#### PROBLEM:
When the line containing "Old order in" is found in the data below, copy it and each line after it through the line containing "All seven readers", exactly and with no others.

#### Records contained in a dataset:
++++

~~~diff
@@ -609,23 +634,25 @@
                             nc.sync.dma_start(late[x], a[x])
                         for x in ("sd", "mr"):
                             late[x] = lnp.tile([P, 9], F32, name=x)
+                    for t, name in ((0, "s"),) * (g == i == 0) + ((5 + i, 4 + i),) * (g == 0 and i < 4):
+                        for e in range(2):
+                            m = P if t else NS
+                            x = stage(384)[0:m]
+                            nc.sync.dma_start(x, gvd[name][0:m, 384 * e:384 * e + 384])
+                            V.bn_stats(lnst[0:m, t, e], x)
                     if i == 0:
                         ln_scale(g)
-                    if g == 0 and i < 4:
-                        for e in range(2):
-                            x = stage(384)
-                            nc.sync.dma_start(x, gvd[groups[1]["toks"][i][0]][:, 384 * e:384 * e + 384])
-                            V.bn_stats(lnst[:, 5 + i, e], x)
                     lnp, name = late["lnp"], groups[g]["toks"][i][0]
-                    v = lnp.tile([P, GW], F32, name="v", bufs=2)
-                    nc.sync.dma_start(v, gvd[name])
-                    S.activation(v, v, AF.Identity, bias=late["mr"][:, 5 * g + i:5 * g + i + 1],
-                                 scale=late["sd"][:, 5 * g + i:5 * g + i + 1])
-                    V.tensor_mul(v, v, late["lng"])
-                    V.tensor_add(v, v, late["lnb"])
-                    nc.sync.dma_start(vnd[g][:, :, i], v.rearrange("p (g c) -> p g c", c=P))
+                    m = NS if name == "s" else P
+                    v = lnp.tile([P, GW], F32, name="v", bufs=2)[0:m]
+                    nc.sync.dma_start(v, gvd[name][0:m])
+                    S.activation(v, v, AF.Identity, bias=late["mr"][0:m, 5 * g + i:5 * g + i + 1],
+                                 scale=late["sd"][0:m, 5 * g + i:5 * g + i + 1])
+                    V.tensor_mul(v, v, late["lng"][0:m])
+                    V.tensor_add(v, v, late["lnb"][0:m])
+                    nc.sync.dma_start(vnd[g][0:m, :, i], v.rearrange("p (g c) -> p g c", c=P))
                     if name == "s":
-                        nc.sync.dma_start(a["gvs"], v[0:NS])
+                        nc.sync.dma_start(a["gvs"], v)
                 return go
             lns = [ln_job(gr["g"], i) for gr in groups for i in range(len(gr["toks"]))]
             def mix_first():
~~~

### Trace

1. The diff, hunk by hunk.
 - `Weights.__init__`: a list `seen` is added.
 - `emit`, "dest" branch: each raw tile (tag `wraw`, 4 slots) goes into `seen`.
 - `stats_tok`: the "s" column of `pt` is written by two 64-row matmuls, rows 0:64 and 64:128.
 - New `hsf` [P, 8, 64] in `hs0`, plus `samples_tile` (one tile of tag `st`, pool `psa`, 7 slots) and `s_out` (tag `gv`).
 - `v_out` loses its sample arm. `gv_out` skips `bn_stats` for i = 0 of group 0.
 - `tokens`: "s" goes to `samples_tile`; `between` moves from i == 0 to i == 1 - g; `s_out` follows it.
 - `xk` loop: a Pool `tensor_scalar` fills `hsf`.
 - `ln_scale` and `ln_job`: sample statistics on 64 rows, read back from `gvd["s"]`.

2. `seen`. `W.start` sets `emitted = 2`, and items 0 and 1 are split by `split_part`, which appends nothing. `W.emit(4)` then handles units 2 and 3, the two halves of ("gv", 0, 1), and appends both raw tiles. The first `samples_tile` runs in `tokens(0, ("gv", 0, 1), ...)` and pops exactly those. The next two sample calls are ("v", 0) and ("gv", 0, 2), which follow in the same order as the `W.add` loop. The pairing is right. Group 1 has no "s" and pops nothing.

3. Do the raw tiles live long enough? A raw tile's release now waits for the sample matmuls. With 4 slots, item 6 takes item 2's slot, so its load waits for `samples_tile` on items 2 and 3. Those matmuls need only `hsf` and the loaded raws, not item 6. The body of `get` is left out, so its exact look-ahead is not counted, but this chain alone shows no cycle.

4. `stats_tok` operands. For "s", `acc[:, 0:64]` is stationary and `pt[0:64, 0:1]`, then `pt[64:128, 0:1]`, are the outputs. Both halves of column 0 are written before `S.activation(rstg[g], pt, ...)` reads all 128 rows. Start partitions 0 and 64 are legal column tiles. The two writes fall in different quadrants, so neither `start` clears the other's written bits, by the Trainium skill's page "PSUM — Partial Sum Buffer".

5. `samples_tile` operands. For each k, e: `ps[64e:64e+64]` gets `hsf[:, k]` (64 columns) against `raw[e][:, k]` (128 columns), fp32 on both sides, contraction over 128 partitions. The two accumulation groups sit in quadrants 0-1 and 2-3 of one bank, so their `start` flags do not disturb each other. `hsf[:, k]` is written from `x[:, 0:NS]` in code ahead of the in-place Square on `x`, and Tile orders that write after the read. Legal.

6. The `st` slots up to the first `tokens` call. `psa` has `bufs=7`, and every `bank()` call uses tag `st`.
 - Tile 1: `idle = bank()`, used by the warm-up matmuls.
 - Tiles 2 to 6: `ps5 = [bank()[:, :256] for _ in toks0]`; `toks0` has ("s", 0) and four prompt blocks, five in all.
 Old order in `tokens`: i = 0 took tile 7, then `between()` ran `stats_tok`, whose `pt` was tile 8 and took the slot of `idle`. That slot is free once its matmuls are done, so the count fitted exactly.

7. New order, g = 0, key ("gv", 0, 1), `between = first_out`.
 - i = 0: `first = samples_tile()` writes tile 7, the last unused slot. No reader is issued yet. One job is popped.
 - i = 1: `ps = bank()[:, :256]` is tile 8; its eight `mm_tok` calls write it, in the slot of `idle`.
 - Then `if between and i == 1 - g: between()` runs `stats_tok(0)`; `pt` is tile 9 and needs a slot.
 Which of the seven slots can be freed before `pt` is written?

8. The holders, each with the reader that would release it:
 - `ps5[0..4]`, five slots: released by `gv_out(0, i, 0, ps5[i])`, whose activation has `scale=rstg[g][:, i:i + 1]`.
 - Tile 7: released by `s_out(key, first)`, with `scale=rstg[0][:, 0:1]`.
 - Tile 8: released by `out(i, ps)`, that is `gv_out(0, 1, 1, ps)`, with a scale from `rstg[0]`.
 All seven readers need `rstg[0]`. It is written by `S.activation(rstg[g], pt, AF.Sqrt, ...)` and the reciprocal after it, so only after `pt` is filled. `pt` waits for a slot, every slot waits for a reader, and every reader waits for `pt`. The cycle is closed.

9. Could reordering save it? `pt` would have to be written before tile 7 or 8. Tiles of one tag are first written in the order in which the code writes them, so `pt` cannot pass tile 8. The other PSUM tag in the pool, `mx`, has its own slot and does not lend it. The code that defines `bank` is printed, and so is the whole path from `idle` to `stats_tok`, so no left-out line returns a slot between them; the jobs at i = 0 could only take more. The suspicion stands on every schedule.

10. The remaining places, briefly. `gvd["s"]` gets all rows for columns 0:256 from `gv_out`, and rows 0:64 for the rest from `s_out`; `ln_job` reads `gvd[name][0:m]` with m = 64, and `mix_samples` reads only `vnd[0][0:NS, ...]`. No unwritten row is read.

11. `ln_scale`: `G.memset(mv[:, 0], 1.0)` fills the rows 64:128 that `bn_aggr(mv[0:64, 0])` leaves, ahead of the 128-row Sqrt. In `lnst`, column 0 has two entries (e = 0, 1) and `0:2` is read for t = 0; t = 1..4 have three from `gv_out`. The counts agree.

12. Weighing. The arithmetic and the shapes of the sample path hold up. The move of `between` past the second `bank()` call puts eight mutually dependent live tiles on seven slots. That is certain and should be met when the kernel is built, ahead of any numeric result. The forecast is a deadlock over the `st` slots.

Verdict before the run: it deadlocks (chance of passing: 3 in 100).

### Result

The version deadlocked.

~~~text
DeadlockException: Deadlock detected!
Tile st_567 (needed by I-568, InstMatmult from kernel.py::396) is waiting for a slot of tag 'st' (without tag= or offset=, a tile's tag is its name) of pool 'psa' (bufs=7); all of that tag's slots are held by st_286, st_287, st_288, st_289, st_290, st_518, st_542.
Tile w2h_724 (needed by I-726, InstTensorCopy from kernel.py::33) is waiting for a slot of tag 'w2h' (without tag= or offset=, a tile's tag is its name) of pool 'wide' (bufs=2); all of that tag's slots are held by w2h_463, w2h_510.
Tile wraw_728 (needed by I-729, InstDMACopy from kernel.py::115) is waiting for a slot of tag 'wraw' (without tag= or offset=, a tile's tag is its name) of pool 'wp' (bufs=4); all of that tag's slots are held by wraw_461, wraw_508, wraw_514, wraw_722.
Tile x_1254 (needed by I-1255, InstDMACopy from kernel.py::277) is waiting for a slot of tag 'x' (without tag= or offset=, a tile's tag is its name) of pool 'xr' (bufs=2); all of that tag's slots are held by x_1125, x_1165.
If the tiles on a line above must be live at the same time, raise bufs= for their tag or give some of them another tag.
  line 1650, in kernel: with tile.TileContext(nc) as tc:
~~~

++++

#### ANSWER BOX:
 Old order in `tokens`: i = 0 took tile 7, then `between()` ran `stats_tok`, whose `pt` was tile 8 and took the slot of `idle`. That slot is free once its matmuls are done, so the count fitted exactly.

7. New order, g = 0, key ("gv", 0, 1), `between = first_out`.
 - i = 0: `first = samples_tile()` writes tile 7, the last unused slot. No reader is issued yet. One job is popped.
 - i = 1: `ps = bank()[:, :256]` is tile 8; its eight `mm_tok` calls write it, in the slot of `idle`.
 - Then `if between and i == 1 - g: between()` runs `stats_tok(0)`; `pt` is tile 9 and needs a slot.
 Which of the seven slots can be freed before `pt` is written?

8. The holders, each with the reader that would release it:
 - `ps5[0..4]`, five slots: released by `gv_out(0, i, 0, ps5[i])`, whose activation has `scale=rstg[g][:, i:i + 1]`.
 - Tile 7: released by `s_out(key, first)`, with `scale=rstg[0][:, 0:1]`.
 - Tile 8: released by `out(i, ps)`, that is `gv_out(0, 1, 1, ps)`, with a scale from `rstg[0]`.
 All seven readers need `rstg[0]`. It is written by `S.activation(rstg[g], pt, AF.Sqrt, ...)` and the reciprocal after it, so only after `pt` is filled. `pt` waits for a slot, every slot waits for a reader, and every reader waits for `pt`. The cycle is closed.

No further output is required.